Activity =
Find the line in the entries below that contains "start at bank 6.". Repeat it exactly, and every line after it through the line that contains "2. Does the".

+++ Data section

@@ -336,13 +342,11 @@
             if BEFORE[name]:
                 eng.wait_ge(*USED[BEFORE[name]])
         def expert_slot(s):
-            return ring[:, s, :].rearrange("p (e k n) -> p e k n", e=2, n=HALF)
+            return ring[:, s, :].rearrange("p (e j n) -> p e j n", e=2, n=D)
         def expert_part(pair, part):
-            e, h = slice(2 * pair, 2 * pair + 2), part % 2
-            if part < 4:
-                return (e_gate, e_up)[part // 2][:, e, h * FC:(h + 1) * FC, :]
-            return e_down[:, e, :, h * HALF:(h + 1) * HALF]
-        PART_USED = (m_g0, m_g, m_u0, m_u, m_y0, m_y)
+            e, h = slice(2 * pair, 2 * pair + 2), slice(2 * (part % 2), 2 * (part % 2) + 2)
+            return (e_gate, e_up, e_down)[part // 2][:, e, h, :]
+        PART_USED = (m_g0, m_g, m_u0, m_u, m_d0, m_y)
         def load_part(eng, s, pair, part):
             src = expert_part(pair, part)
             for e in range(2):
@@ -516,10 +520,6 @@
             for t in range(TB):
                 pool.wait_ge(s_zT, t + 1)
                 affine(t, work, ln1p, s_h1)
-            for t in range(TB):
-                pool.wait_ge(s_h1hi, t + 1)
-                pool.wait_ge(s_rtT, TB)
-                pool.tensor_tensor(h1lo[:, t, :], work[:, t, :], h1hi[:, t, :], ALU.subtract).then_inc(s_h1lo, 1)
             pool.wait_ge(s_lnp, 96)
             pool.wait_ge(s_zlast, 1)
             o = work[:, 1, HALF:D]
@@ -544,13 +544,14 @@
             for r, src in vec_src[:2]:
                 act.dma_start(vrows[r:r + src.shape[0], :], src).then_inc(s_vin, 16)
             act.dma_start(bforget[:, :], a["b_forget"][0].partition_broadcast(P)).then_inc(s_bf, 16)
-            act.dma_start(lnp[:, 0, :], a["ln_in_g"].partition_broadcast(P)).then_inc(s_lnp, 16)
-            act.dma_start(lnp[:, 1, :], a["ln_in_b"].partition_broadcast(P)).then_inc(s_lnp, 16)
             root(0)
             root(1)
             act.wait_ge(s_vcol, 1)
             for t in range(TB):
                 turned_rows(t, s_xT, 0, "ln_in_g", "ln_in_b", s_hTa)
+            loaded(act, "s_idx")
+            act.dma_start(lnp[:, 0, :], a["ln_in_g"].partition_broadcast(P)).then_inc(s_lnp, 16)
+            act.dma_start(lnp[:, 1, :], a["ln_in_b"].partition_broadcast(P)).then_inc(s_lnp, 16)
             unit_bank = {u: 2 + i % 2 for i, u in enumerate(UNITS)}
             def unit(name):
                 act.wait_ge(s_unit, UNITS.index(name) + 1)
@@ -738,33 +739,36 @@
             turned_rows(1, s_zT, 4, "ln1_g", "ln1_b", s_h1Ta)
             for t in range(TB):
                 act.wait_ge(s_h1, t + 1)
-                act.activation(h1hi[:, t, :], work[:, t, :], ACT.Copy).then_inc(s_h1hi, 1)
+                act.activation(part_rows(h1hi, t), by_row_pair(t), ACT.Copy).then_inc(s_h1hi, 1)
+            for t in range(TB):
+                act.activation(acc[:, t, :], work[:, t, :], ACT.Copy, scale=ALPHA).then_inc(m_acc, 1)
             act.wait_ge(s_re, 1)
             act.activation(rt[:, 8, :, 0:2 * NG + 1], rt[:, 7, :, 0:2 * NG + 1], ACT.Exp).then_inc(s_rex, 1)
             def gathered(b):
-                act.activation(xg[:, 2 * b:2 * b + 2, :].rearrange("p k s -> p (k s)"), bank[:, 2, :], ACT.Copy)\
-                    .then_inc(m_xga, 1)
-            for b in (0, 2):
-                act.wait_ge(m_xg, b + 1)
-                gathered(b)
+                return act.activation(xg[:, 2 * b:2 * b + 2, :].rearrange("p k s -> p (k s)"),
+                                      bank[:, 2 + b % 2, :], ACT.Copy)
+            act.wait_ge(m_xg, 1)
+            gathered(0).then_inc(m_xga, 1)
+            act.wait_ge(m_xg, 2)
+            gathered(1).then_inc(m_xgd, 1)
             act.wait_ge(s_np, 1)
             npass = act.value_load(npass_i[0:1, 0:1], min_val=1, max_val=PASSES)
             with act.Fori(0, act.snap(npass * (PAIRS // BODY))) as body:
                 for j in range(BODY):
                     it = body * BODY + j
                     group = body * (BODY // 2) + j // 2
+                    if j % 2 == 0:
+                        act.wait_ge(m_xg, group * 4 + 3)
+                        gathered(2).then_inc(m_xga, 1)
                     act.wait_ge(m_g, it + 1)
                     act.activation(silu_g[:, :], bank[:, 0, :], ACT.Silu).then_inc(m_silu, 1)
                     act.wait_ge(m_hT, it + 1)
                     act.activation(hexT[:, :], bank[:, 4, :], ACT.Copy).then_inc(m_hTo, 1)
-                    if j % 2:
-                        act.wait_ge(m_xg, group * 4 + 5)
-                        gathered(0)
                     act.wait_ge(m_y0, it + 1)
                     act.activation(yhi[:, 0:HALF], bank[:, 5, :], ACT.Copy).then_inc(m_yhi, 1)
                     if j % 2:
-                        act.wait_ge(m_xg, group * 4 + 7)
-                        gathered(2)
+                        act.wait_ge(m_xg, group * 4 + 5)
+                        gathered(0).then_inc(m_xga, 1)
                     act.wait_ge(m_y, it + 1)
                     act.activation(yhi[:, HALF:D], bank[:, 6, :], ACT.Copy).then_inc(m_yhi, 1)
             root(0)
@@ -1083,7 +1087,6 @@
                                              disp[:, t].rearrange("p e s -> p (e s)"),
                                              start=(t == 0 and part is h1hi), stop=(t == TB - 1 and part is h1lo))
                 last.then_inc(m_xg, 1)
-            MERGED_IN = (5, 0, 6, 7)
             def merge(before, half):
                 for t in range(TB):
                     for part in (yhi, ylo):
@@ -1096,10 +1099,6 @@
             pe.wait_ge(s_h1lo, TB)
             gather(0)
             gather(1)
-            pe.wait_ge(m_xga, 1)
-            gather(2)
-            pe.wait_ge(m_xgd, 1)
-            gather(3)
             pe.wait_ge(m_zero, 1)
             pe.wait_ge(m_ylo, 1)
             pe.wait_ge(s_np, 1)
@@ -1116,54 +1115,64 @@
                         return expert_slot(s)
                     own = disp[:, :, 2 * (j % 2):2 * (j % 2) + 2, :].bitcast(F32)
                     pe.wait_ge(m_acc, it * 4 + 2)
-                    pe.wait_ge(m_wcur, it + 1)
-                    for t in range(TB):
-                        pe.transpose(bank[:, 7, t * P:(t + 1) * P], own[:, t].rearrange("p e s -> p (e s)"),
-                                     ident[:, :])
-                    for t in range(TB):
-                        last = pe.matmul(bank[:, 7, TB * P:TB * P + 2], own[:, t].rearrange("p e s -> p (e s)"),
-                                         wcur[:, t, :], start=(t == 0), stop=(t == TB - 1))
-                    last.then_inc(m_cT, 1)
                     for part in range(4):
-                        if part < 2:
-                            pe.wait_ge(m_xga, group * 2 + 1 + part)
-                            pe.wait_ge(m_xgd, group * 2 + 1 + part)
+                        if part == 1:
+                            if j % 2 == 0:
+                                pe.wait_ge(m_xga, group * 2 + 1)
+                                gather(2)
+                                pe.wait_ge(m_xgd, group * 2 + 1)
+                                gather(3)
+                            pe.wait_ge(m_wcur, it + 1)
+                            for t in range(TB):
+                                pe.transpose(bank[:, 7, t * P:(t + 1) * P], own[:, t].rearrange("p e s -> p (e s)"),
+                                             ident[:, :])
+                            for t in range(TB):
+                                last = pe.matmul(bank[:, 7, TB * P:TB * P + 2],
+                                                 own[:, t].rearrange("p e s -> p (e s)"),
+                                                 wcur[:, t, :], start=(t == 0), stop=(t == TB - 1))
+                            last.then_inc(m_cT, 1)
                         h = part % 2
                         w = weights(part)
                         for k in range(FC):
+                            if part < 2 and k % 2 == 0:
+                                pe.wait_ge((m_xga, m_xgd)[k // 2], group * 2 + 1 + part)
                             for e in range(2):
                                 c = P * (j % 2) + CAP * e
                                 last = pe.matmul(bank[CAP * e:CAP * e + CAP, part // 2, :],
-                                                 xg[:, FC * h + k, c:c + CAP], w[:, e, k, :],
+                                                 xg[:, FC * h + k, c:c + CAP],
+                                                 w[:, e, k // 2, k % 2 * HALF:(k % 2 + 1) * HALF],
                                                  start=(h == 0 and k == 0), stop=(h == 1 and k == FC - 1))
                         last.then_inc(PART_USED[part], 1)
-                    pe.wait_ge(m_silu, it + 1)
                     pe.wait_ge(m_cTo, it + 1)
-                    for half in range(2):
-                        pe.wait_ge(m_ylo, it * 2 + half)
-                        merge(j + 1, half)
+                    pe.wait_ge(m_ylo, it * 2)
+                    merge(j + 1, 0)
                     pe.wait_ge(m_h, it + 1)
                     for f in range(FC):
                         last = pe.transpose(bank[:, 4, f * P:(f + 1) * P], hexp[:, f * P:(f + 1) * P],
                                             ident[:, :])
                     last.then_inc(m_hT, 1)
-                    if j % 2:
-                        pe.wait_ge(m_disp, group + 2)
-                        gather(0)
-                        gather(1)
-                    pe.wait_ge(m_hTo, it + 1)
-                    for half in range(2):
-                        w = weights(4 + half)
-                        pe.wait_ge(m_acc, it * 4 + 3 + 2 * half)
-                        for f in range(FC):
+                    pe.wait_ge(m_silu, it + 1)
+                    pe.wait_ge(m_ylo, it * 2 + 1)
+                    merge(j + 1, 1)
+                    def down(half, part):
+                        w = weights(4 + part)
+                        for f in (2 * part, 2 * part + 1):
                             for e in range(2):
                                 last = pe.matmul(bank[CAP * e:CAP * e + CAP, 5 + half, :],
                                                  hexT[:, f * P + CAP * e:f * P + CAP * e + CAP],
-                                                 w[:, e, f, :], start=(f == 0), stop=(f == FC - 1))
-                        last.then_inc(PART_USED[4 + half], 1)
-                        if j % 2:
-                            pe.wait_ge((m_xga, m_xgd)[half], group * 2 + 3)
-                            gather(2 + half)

++++++
+++ Data section

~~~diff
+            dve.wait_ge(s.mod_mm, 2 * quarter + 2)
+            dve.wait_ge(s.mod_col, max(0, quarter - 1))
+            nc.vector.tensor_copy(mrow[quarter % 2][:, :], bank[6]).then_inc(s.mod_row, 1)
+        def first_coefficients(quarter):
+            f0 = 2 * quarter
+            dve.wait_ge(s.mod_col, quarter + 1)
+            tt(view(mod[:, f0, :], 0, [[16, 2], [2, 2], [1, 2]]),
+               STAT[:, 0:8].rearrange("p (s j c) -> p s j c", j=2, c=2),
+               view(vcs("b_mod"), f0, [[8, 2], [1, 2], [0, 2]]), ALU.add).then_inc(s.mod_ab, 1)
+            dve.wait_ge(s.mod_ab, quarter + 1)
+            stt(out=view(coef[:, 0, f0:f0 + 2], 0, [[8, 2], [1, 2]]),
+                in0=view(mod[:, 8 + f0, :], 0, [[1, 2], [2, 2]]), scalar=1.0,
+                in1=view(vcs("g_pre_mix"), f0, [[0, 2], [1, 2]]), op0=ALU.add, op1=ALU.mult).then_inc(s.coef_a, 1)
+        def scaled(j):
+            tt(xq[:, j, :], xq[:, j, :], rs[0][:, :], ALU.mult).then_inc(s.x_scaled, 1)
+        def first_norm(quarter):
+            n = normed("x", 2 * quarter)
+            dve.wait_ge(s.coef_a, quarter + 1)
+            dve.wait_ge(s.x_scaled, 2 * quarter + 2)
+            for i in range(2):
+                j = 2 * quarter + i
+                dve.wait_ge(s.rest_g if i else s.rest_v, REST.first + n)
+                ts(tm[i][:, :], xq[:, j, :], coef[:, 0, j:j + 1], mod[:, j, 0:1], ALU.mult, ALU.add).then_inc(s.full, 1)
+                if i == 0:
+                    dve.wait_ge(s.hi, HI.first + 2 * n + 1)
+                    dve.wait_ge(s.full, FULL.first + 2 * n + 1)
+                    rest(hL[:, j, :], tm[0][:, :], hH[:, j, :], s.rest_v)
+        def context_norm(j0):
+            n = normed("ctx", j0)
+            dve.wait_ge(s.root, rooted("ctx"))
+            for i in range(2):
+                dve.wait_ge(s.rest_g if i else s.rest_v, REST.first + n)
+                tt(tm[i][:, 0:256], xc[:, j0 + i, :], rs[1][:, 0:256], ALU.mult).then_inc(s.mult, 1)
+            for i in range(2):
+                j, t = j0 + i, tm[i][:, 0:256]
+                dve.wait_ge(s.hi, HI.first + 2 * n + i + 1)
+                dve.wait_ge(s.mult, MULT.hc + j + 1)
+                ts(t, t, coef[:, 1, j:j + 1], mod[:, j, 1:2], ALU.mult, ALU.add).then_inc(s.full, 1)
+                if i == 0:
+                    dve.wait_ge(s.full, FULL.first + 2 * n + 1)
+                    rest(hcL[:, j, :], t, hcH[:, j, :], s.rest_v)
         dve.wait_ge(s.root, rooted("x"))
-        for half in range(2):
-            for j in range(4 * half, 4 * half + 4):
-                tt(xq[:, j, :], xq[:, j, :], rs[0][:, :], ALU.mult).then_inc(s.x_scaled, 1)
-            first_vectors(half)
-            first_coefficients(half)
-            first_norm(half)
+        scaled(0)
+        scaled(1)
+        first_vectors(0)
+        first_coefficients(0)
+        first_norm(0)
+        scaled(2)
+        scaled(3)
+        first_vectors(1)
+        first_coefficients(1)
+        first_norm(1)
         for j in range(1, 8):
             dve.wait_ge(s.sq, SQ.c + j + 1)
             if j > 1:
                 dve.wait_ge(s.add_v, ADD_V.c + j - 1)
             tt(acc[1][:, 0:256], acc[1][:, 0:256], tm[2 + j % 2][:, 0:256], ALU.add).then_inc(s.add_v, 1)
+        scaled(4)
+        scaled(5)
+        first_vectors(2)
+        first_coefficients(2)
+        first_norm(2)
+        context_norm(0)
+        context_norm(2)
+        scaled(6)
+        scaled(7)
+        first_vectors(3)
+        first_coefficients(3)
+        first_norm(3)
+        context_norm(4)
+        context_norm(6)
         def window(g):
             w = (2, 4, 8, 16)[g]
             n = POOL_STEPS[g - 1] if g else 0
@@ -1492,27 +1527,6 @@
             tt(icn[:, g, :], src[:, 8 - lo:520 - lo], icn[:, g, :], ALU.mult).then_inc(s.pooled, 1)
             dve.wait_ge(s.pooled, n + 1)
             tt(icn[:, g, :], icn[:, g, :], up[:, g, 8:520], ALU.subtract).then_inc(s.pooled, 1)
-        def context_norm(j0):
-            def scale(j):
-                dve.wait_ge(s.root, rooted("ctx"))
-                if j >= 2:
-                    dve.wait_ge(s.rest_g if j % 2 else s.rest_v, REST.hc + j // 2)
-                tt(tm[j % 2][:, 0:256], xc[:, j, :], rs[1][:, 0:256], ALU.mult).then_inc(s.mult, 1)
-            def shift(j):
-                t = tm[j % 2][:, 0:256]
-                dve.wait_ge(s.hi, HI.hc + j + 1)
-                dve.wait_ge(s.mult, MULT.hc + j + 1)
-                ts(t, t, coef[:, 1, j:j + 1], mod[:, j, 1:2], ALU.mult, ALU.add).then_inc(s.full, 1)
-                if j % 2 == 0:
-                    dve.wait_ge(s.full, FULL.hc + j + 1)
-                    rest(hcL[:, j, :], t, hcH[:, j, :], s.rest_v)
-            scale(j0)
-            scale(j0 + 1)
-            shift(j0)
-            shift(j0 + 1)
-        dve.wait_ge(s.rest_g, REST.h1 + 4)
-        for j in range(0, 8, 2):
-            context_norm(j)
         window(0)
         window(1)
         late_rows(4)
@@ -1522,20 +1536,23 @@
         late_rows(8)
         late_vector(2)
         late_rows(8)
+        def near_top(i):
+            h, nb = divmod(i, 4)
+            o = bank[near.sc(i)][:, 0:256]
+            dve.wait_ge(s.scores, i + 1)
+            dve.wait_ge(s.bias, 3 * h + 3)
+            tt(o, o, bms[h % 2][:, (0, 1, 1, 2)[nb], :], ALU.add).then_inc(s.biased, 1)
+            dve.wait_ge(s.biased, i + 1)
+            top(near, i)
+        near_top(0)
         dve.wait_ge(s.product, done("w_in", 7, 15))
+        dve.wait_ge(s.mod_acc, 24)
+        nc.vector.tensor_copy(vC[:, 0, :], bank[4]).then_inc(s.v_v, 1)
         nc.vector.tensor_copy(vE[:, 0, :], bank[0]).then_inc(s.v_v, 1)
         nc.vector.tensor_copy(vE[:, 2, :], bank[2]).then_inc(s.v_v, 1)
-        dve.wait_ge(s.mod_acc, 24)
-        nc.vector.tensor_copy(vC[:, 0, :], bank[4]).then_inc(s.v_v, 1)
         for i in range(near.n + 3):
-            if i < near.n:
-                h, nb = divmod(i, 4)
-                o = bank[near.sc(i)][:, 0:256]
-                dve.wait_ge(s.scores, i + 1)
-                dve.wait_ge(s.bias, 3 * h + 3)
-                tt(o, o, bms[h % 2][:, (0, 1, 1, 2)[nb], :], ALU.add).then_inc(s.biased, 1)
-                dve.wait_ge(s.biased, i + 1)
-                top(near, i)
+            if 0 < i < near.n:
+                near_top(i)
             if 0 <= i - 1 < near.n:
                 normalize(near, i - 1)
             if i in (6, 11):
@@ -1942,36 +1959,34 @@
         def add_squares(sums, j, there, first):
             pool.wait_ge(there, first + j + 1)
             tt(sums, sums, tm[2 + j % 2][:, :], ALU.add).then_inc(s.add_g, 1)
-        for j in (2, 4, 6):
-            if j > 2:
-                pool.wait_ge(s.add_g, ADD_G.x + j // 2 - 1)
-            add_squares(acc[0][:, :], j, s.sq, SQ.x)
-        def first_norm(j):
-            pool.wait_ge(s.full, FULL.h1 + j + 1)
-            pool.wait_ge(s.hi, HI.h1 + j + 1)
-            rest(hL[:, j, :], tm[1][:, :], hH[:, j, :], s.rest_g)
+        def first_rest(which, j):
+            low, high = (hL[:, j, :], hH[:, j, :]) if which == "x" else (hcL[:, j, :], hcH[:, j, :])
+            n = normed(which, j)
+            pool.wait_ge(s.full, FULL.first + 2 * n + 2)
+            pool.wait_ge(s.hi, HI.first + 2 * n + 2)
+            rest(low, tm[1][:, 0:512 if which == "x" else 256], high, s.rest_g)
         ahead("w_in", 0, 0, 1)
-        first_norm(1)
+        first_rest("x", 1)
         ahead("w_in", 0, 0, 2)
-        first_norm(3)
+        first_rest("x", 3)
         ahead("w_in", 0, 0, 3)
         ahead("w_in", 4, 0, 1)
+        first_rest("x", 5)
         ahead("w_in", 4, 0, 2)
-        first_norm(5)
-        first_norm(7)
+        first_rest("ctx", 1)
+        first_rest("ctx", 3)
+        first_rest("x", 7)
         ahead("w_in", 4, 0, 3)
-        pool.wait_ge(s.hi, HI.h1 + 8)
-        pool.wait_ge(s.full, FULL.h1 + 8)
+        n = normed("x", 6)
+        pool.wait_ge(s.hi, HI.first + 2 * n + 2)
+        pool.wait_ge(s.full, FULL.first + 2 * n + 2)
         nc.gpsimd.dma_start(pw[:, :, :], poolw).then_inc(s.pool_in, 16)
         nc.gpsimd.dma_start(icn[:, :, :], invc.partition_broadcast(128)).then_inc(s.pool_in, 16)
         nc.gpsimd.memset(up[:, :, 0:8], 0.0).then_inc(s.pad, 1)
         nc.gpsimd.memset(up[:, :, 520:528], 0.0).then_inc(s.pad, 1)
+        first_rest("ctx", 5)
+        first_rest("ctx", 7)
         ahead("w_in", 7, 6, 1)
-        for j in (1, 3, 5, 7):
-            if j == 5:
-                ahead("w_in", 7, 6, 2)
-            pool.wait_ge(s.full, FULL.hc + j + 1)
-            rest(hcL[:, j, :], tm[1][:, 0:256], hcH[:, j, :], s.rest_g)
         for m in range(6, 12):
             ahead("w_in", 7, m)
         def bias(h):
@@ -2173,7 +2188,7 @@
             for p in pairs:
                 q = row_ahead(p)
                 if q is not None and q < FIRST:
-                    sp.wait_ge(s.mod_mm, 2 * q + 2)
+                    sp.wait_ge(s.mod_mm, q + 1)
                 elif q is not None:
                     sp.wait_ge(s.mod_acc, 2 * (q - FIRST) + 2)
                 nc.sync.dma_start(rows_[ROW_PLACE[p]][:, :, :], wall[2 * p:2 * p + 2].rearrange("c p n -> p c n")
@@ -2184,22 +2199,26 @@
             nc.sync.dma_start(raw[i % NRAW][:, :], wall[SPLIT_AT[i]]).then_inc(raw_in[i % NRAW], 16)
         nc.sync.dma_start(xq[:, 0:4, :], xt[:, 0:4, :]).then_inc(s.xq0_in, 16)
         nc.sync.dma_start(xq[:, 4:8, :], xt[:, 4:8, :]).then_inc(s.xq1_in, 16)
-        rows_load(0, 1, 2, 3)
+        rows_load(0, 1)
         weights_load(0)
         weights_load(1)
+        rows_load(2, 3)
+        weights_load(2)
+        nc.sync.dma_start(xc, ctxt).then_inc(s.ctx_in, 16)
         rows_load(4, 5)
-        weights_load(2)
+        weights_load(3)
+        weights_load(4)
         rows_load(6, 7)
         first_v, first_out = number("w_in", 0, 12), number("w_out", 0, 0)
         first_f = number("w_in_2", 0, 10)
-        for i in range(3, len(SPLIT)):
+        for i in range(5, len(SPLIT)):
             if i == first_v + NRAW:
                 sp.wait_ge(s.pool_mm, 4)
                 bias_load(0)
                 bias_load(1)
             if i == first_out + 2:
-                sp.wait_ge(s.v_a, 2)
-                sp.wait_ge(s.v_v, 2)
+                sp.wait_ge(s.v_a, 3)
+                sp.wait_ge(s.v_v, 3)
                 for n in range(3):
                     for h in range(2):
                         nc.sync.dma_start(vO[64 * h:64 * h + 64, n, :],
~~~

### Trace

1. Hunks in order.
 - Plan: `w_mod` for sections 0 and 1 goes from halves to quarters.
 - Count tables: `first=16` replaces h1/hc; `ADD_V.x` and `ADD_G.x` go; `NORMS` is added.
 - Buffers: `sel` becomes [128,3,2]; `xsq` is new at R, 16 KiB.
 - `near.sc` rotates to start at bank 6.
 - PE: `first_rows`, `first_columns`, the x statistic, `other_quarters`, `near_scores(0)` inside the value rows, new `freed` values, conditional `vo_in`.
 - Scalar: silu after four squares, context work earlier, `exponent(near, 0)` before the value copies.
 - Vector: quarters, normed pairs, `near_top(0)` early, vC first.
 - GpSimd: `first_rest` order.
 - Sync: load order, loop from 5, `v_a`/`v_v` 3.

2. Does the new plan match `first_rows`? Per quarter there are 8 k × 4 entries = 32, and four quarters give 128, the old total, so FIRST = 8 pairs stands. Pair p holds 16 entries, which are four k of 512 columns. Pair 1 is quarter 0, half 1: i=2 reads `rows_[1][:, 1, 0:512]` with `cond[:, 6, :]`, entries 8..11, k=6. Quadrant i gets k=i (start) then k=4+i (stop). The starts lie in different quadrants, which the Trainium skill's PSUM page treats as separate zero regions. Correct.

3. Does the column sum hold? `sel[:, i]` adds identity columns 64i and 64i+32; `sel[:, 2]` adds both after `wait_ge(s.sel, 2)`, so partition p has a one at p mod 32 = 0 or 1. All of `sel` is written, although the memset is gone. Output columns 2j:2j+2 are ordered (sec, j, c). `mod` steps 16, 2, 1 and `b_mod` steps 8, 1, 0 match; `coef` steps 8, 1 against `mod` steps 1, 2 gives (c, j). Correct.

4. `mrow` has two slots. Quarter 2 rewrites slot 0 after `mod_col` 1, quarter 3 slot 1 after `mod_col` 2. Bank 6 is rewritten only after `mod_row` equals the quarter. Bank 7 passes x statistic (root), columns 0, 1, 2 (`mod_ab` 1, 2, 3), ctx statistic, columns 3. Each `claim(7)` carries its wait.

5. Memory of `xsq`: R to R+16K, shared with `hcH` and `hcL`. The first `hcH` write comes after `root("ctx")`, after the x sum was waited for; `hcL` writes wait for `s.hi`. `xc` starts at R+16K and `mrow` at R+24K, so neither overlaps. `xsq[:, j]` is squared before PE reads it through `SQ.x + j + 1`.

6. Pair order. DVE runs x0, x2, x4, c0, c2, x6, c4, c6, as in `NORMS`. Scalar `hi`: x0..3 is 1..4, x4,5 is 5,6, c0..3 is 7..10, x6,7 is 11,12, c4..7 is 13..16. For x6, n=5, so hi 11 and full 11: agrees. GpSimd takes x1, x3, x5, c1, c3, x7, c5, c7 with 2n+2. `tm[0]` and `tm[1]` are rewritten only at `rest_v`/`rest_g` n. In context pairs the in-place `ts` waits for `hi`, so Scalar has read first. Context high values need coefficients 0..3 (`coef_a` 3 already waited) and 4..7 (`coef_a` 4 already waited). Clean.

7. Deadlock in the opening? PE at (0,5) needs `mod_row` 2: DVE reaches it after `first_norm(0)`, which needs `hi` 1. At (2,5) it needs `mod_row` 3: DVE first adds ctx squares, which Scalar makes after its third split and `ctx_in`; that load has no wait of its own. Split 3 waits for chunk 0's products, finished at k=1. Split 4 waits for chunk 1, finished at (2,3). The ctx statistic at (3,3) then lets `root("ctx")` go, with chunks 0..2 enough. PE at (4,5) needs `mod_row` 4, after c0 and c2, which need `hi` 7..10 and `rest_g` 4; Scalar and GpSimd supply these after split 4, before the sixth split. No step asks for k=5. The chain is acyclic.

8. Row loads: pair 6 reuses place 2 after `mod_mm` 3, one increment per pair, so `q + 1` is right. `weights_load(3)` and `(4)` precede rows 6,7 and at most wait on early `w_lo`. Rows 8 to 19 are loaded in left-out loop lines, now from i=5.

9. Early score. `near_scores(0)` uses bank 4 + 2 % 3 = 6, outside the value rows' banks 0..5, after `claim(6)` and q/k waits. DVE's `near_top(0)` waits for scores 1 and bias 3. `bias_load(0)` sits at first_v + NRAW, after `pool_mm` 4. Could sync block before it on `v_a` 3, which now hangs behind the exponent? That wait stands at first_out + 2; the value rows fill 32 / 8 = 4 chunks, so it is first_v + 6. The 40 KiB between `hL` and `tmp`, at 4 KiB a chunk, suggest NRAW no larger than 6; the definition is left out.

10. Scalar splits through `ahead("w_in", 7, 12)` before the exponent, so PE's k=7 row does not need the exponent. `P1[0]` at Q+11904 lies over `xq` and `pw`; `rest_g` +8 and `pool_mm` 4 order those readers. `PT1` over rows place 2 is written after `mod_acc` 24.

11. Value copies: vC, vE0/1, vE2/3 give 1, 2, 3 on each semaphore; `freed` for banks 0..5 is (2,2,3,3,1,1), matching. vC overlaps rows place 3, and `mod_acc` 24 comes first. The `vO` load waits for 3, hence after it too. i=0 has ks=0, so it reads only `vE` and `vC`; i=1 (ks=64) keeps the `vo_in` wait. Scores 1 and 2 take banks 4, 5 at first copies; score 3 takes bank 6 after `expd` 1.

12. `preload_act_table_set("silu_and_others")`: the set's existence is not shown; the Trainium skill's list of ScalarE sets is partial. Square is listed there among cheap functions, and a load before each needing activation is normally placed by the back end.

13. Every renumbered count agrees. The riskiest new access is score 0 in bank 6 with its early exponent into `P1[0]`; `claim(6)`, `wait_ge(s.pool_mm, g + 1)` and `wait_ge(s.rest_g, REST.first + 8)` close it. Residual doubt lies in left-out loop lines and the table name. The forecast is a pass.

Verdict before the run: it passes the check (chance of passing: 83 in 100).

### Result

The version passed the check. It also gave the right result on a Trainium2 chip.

++++++

Exercise solution =
 - `near.sc` rotates to start at bank 6.
 - PE: `first_rows`, `first_columns`, the x statistic, `other_quarters`, `near_scores(0)` inside the value rows, new `freed` values, conditional `vo_in`.
 - Scalar: silu after four squares, context work earlier, `exponent(near, 0)` before the value copies.
 - Vector: quarters, normed pairs, `near_top(0)` early, vC first.
 - GpSimd: `first_rest` order.
 - Sync: load order, loop from 5, `v_a`/`v_v` 3.

2. Does the new plan match `first_rows`? Per quarter there are 8 k × 4 entries = 32, and four quarters give 128, the old total, so FIRST = 8 pairs stands. Pair p holds 16 entries, which are four k of 512 columns. Pair 1 is quarter 0, half 1: i=2 reads `rows_[1][:, 1, 0:512]` with `cond[:, 6, :]`, entries 8..11, k=6. Quadrant i gets k=i (start) then k=4+i (stop). The starts lie in different quadrants, which the Trainium skill's PSUM page treats as separate zero regions. Correct.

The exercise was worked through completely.